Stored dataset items
- Opening Delimiter -
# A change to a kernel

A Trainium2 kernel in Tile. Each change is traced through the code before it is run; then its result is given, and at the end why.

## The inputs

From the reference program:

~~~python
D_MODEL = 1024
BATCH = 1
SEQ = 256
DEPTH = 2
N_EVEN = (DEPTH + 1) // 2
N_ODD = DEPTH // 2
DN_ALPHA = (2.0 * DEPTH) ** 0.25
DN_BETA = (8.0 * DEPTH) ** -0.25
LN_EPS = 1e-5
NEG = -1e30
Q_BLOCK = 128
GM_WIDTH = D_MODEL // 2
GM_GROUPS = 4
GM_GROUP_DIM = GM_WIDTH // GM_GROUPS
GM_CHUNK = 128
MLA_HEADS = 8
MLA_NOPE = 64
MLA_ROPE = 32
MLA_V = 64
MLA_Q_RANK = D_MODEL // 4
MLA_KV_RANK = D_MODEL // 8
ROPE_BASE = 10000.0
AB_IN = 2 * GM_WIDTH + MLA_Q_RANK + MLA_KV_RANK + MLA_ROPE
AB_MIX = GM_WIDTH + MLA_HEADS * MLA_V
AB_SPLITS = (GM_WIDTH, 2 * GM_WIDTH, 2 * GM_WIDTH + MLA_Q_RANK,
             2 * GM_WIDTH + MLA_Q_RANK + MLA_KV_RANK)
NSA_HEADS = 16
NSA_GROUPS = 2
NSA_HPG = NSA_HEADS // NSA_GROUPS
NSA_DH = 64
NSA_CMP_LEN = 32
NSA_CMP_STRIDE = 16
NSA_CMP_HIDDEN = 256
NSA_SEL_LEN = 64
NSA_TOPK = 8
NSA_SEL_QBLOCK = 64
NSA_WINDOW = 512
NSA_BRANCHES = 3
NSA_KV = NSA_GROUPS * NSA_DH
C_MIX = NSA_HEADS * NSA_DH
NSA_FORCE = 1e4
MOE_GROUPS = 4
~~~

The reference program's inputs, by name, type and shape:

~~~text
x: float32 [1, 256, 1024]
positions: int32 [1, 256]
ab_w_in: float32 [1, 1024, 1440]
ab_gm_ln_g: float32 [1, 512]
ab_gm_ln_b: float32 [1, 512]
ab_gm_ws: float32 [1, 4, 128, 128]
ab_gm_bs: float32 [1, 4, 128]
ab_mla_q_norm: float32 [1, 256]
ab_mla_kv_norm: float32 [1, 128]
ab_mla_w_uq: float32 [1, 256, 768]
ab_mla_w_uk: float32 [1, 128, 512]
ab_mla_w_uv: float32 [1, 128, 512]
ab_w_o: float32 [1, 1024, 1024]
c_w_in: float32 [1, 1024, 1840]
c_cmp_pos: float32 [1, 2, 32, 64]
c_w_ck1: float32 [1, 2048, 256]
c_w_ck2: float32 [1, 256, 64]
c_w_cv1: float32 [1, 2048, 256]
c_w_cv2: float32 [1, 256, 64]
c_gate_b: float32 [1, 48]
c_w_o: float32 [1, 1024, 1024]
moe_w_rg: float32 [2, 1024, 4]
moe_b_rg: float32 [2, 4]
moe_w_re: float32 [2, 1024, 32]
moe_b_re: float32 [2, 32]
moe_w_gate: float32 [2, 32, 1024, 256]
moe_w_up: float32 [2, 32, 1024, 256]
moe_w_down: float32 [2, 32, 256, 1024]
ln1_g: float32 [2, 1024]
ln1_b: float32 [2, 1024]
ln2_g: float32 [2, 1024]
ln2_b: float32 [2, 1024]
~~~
- Closing Delimiter -
Assignment
Quote in full each line from the top of the records above through the line with "N_ODD = DEPTH // 2"; stop after that line.

Written solution
# A change to a kernel

A Trainium2 kernel in Tile. Each change is traced through the code before it is run; then its result is given, and at the end why.

## The inputs

From the reference program:

~~~python
D_MODEL = 1024
BATCH = 1
SEQ = 256
DEPTH = 2
N_EVEN = (DEPTH + 1) // 2
N_ODD = DEPTH // 2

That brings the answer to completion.